AIM OF THE EXERCISE: Starting from the line containing "pool.wait_ge(roped_qk, (l.times(2) +", write out the rest of the entries exactly, through the final line, including nothing else.

Records from a collection:
BEGIN
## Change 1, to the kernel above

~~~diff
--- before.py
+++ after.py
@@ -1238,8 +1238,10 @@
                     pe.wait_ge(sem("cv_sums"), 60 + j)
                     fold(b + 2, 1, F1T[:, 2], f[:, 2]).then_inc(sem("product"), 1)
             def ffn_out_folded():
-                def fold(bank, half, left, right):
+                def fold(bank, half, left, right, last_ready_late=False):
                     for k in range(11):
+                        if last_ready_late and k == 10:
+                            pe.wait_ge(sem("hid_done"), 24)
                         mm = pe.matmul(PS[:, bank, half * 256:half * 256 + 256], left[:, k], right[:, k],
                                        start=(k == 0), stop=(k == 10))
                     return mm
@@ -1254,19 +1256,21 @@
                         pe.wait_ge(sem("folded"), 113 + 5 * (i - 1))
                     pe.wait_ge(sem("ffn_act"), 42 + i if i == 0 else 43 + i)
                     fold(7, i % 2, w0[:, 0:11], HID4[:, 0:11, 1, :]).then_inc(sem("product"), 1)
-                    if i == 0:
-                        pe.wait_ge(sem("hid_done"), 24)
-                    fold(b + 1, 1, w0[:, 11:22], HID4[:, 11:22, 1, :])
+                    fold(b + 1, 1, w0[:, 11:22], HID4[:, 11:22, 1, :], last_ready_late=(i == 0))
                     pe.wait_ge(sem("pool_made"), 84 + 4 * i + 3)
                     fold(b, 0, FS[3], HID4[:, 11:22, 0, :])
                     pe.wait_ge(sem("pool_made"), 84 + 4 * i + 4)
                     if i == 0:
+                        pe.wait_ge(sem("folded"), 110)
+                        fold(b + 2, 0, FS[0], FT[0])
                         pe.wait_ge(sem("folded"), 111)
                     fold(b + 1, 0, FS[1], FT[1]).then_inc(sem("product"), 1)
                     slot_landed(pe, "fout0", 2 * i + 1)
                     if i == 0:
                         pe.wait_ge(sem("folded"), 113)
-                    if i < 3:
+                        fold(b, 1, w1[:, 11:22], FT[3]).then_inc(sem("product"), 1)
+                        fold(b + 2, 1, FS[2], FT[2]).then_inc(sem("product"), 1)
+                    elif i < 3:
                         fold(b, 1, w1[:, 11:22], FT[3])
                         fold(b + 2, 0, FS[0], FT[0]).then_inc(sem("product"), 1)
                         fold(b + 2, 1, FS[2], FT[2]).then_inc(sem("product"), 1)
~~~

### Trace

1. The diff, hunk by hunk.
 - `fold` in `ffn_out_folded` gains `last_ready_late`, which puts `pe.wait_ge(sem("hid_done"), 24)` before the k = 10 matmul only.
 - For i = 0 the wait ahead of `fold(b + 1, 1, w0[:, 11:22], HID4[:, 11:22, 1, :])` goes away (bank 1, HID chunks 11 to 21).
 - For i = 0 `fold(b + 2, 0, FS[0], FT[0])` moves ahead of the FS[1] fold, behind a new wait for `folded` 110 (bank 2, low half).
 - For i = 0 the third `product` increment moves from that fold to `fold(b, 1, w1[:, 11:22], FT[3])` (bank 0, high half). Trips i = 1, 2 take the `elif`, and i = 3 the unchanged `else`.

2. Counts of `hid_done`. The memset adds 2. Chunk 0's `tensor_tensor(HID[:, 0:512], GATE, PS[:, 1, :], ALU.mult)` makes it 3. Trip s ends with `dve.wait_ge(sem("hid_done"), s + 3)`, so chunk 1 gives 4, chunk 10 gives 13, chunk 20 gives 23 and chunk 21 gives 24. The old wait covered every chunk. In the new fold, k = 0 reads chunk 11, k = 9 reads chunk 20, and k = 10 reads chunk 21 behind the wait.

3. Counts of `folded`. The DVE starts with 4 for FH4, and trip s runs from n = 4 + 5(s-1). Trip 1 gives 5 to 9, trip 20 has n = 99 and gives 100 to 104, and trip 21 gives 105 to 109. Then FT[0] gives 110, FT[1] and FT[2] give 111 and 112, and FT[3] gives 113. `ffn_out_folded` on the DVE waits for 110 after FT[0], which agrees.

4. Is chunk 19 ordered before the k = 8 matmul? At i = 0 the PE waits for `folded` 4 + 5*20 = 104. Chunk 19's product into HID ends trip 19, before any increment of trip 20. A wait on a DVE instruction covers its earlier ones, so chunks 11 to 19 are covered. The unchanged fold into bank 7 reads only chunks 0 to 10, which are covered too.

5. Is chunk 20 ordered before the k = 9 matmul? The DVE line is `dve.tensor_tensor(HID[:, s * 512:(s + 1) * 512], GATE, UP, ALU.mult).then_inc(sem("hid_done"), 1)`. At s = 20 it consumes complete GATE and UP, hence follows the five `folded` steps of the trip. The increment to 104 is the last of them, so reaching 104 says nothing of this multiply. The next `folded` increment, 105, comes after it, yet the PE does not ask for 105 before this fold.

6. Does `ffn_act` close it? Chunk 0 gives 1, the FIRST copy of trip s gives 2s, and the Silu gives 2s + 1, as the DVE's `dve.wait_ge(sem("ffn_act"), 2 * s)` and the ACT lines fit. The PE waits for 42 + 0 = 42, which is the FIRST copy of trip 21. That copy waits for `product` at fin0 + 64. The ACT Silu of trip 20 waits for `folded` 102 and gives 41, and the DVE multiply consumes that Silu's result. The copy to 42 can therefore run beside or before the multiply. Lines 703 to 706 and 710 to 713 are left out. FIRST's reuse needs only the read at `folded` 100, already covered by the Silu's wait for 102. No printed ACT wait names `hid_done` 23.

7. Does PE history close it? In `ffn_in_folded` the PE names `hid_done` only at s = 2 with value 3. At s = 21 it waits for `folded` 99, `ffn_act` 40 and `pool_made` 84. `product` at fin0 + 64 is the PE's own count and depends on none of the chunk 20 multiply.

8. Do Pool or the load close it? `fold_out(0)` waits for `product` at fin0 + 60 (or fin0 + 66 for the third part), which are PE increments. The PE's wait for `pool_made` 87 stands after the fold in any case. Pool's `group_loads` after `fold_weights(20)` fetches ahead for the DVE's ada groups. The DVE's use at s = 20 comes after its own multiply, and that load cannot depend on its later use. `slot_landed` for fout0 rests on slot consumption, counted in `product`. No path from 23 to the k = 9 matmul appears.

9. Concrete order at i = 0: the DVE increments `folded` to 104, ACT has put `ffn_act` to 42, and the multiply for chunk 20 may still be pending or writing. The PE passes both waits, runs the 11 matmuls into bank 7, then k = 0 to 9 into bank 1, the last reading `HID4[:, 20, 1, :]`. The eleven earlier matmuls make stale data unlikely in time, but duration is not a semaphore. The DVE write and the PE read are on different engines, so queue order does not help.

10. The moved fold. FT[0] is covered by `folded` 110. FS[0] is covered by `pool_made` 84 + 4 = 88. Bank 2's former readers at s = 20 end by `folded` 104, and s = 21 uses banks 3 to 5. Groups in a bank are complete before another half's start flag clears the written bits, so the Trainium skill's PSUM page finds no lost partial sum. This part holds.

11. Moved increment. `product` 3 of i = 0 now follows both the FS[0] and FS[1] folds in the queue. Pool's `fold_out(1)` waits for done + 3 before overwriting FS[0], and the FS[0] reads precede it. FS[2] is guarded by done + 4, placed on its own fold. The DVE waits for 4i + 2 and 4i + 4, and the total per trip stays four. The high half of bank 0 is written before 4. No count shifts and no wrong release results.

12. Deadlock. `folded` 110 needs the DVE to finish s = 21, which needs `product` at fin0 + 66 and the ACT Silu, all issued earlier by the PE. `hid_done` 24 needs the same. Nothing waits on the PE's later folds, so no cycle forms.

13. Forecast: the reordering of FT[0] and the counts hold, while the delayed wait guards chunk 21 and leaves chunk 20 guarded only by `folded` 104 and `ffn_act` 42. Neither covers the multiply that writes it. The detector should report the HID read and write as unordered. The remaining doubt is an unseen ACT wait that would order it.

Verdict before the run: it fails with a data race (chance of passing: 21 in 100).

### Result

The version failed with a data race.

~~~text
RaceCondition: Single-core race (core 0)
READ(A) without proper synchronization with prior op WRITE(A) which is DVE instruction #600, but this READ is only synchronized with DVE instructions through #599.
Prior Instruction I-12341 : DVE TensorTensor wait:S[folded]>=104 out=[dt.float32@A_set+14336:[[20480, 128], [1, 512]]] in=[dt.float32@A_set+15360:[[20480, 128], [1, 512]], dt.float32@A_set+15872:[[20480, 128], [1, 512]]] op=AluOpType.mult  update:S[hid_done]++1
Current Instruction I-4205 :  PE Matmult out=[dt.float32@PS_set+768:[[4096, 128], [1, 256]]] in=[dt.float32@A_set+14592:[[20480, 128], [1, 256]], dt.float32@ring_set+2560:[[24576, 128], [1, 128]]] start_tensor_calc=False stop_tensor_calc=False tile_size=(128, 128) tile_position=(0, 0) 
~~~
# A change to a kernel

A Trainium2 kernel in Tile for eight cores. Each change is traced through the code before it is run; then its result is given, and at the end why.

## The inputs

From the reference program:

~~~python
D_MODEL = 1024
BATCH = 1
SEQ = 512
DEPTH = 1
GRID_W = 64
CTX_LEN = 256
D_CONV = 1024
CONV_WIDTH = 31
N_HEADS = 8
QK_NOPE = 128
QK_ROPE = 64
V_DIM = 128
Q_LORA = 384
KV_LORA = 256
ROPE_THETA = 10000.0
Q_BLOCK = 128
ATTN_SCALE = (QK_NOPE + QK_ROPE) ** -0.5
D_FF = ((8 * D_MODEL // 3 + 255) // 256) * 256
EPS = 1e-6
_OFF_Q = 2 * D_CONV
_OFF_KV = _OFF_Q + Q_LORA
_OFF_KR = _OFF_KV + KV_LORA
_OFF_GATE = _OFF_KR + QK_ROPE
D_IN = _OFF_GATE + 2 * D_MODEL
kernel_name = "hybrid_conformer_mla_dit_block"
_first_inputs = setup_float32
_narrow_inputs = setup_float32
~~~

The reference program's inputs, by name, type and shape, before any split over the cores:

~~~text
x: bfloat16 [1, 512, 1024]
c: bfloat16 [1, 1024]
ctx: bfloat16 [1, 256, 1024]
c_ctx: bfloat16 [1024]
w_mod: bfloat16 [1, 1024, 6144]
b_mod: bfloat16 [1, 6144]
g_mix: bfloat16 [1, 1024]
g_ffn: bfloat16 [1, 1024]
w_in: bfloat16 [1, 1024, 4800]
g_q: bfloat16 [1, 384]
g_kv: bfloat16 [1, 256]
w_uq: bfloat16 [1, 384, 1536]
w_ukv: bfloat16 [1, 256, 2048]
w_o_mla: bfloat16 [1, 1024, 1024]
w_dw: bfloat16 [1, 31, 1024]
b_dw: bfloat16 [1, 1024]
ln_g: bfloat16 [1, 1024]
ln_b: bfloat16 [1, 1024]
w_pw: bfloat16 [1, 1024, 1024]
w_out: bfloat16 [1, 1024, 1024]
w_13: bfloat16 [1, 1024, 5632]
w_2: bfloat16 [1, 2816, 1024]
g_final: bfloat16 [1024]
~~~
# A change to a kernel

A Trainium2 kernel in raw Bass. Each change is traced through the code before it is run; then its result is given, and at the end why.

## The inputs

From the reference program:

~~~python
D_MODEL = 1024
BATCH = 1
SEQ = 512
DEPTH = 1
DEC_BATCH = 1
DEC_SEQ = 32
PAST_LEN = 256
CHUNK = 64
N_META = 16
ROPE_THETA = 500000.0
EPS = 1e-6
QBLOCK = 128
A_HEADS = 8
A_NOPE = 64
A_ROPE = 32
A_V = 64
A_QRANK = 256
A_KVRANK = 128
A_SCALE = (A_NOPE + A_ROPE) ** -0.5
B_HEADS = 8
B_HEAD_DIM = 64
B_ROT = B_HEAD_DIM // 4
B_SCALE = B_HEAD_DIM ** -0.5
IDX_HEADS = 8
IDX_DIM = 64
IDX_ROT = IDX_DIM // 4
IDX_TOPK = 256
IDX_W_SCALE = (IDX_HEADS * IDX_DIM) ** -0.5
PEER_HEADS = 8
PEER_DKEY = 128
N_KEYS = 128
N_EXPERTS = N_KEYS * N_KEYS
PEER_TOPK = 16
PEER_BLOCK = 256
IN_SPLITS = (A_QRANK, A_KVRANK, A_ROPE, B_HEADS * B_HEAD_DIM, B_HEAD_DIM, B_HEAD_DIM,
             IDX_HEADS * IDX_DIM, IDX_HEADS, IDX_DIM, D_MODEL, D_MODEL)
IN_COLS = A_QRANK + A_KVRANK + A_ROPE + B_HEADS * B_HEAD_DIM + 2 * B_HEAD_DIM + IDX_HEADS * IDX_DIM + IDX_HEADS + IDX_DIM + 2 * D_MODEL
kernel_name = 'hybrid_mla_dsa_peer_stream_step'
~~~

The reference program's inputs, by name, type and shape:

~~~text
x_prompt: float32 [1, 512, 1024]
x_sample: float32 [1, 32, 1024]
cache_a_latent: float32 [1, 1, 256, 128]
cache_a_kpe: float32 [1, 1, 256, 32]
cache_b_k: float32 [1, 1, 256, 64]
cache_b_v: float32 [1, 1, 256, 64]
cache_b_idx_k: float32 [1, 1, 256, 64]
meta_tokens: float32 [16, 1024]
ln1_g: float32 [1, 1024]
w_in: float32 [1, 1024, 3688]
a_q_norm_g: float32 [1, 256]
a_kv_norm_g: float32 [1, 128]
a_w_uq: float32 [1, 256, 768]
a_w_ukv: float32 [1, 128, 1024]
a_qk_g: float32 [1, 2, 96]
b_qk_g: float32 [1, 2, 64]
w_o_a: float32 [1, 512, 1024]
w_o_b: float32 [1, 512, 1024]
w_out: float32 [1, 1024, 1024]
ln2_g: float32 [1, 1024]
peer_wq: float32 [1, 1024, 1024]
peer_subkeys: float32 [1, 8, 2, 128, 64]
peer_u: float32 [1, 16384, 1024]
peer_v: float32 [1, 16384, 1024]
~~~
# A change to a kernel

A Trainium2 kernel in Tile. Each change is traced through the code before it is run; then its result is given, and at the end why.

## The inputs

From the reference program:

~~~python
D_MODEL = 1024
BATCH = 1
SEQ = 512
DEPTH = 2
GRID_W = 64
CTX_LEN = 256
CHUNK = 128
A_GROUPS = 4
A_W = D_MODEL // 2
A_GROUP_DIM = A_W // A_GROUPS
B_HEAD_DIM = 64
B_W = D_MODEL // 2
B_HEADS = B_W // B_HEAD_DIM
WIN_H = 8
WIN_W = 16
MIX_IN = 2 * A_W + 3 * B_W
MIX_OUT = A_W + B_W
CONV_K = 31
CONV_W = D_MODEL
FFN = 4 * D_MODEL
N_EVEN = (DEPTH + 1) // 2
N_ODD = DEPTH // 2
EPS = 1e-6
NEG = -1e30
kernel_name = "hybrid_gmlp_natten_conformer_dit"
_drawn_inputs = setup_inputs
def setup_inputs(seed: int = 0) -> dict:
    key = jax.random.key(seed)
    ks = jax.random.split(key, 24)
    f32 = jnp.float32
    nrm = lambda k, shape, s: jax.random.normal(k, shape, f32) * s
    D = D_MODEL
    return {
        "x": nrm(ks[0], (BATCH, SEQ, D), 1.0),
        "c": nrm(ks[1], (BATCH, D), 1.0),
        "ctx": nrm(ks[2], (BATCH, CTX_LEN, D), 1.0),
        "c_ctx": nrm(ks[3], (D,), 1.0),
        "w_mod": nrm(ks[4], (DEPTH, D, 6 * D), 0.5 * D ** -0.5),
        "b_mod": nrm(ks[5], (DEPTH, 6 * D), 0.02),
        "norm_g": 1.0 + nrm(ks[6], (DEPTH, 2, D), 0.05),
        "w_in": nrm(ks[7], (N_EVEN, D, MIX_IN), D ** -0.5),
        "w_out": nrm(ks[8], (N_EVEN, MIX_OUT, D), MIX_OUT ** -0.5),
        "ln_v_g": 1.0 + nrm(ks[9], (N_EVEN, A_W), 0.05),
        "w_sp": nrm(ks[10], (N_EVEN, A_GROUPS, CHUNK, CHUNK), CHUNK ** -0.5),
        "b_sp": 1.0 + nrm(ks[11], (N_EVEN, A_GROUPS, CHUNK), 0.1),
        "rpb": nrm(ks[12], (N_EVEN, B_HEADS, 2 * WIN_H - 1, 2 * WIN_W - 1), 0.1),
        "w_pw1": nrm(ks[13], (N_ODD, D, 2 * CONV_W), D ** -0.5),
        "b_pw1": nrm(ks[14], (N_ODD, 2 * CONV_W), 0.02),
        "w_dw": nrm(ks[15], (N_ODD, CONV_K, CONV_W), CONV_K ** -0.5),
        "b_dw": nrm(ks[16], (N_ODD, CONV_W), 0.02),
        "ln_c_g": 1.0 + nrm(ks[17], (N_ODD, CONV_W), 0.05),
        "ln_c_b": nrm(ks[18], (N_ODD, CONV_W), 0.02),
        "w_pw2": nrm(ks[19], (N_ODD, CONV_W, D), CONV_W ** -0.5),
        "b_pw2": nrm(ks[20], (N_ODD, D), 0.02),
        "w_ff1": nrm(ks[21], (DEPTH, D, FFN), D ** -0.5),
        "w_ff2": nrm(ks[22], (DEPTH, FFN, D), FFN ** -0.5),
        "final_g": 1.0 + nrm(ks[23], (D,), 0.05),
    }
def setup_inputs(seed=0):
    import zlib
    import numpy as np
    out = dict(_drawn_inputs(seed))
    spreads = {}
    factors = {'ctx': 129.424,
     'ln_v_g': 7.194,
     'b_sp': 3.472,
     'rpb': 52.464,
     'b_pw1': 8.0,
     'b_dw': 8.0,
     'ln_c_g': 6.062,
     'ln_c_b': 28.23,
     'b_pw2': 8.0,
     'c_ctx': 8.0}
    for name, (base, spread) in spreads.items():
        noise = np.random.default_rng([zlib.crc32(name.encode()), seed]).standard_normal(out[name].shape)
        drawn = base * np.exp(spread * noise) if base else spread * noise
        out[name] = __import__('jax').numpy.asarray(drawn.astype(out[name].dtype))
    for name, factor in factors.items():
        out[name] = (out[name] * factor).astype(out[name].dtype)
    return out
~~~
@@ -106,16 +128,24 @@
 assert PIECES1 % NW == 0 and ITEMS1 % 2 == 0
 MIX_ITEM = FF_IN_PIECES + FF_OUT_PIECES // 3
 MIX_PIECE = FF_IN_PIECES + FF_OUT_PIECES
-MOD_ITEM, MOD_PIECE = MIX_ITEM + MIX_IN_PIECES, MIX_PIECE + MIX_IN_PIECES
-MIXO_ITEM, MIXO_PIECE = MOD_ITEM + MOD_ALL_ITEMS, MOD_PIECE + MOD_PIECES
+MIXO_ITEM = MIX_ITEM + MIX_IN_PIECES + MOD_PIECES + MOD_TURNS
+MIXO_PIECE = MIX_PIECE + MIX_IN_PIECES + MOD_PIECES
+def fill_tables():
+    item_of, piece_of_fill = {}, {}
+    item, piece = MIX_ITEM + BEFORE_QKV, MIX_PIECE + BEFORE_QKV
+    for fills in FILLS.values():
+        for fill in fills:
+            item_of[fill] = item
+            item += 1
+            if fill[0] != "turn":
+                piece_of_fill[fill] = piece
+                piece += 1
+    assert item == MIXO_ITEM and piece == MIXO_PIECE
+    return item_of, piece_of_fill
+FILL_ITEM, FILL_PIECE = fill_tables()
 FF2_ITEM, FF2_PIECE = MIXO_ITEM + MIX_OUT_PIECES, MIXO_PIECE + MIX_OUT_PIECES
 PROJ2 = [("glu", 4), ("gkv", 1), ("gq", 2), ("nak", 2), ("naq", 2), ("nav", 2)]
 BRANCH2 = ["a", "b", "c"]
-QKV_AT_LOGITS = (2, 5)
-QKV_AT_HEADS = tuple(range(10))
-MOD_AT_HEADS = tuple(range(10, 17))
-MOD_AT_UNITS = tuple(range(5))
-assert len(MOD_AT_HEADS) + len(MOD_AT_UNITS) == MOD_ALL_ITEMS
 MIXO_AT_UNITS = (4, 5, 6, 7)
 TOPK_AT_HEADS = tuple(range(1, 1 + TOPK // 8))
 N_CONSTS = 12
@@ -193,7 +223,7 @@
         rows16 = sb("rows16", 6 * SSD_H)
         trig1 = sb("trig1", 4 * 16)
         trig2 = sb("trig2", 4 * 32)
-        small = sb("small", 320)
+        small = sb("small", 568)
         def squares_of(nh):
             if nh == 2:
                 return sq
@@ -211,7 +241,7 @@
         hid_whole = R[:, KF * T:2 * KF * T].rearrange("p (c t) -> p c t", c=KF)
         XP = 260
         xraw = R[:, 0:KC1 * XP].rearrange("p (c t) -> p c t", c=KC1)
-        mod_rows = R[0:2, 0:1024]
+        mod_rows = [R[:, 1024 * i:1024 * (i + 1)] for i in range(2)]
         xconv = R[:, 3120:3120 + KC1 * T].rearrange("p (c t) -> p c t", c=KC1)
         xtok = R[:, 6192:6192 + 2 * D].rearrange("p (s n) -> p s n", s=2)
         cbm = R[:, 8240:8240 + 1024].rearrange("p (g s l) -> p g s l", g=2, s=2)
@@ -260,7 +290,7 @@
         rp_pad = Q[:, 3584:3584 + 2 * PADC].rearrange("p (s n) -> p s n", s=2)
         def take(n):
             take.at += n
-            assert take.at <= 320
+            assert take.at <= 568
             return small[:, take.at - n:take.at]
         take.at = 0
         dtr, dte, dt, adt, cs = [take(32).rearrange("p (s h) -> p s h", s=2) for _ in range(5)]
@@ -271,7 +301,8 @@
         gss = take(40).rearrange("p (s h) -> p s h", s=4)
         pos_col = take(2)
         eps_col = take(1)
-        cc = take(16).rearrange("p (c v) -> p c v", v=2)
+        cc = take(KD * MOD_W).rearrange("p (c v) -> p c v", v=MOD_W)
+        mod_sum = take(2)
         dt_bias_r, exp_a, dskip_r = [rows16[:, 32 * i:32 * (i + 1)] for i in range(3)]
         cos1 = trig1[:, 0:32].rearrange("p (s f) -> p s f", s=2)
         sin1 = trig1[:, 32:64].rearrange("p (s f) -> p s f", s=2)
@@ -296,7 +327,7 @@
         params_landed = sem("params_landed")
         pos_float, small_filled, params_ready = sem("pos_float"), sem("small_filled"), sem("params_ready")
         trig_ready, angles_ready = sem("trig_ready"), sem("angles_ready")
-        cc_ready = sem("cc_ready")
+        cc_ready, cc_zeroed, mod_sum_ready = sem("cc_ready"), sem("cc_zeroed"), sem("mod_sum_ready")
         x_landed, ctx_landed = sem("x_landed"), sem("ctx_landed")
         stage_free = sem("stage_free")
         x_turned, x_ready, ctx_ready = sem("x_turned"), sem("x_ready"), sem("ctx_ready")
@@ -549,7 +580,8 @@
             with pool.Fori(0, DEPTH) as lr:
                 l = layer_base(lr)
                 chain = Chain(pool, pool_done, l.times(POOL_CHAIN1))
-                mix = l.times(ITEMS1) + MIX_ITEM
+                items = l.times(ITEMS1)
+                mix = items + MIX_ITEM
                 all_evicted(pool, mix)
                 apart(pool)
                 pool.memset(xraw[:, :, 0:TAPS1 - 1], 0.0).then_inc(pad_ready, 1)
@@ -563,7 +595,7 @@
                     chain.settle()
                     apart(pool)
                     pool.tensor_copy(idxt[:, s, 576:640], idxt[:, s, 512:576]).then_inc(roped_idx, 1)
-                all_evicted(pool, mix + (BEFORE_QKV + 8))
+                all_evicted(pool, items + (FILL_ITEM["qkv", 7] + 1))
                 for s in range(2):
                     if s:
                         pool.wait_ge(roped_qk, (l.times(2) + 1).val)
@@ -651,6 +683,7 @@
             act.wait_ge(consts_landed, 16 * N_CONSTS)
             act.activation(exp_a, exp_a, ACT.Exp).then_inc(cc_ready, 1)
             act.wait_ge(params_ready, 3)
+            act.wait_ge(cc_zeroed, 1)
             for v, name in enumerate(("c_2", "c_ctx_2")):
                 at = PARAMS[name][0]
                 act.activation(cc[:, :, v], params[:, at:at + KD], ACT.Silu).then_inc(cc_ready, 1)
END
ANSWER:
                         pool.wait_ge(roped_qk, (l.times(2) + 1).val)
@@ -651,6 +683,7 @@
             act.wait_ge(consts_landed, 16 * N_CONSTS)
             act.activation(exp_a, exp_a, ACT.Exp).then_inc(cc_ready, 1)
             act.wait_ge(params_ready, 3)
+            act.wait_ge(cc_zeroed, 1)
             for v, name in enumerate(("c_2", "c_ctx_2")):
                 at = PARAMS[name][0]
                 act.activation(cc[:, :, v], params[:, at:at + KD], ACT.Silu).then_inc(cc_ready, 1)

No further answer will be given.